Supplied data: Begin
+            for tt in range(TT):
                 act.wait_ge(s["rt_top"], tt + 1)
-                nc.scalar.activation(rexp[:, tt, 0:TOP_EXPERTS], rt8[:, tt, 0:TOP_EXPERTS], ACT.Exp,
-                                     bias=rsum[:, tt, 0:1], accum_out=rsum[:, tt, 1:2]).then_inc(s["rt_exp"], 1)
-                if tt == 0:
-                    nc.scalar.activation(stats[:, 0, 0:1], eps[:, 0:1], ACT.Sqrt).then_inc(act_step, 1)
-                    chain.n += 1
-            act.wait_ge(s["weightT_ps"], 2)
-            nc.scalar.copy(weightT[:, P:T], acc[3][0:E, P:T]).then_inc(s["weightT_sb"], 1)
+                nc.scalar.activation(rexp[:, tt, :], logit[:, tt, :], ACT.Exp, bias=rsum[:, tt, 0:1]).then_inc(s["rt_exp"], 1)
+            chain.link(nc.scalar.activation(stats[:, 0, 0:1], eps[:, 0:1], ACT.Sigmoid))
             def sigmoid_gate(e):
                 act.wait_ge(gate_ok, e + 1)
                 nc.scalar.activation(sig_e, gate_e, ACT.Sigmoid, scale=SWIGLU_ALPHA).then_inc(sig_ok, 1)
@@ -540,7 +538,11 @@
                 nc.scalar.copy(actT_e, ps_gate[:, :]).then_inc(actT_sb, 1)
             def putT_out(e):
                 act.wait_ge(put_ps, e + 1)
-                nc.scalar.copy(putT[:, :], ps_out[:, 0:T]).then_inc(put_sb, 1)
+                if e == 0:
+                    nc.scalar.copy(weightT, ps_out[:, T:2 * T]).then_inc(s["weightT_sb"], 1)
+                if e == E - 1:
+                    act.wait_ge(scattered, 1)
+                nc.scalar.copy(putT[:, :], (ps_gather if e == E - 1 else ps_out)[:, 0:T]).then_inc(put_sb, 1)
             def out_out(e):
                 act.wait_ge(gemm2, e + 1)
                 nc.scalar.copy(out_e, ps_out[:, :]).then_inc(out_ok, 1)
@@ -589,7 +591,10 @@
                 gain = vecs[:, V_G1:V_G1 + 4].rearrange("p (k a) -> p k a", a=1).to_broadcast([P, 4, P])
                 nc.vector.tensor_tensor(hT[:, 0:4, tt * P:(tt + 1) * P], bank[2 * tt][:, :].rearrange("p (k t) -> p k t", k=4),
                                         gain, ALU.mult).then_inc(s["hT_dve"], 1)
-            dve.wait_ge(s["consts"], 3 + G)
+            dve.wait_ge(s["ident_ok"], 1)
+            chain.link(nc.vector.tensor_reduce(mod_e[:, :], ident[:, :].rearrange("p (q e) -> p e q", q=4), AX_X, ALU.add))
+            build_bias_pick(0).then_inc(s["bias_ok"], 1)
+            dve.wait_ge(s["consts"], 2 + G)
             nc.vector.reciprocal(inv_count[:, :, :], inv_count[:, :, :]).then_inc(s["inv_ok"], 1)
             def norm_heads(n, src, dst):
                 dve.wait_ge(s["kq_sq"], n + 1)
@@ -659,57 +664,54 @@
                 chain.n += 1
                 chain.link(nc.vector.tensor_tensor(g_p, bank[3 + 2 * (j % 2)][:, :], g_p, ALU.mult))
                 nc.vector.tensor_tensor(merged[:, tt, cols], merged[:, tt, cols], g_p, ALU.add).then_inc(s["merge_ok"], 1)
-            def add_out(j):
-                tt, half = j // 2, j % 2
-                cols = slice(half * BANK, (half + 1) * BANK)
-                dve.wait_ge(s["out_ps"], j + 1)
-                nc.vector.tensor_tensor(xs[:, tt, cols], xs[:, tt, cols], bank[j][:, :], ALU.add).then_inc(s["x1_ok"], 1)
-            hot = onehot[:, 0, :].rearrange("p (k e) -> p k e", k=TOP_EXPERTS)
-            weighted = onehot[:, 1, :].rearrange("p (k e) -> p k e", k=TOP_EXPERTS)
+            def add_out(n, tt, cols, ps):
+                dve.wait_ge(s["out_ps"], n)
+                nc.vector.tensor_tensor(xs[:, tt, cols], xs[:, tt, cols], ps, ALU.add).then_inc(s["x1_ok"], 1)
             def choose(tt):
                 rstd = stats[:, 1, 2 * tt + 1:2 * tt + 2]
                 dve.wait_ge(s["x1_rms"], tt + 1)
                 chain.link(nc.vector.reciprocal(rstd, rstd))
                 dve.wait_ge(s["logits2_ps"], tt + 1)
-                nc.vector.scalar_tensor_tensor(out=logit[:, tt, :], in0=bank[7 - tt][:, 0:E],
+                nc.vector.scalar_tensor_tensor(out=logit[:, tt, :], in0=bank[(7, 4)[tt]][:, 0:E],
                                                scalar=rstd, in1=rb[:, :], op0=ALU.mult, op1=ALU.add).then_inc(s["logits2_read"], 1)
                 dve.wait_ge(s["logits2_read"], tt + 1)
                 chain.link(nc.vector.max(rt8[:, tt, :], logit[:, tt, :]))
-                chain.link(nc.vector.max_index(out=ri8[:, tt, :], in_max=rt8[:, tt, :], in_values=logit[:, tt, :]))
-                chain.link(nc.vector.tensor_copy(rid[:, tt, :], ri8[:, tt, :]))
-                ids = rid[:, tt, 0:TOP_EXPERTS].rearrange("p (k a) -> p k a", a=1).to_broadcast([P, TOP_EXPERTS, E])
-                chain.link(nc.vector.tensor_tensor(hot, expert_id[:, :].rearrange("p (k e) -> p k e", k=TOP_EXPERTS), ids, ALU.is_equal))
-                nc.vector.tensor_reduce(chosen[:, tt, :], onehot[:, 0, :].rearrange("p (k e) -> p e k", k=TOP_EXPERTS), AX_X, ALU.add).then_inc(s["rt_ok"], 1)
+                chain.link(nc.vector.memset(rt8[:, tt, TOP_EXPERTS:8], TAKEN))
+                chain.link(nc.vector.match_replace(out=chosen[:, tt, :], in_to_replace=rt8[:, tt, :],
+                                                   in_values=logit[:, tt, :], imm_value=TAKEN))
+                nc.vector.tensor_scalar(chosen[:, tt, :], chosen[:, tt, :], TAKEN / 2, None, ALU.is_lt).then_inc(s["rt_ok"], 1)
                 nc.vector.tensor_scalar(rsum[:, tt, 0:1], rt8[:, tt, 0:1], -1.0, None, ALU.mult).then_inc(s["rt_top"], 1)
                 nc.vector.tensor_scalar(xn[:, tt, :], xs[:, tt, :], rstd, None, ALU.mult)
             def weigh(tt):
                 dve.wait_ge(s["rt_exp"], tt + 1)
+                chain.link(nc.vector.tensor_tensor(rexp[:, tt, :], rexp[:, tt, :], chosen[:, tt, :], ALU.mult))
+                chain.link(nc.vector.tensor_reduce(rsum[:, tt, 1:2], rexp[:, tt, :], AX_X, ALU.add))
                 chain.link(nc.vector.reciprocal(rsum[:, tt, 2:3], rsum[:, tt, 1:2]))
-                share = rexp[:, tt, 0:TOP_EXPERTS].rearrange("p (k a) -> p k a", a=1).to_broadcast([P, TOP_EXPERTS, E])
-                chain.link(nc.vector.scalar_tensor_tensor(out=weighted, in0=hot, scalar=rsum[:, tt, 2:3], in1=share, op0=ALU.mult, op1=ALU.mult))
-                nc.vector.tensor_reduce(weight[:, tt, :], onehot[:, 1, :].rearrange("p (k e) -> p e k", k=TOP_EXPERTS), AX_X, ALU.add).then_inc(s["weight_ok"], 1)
Supplied data: End
→ Directions for this task: Write out each line above with the word "reciprocal".

→ Result:
             nc.vector.reciprocal(inv_count[:, :, :], inv_count[:, :, :]).then_inc(s["inv_ok"], 1)
                 chain.link(nc.vector.reciprocal(rstd, rstd))
                 chain.link(nc.vector.reciprocal(rsum[:, tt, 2:3], rsum[:, tt, 1:2]))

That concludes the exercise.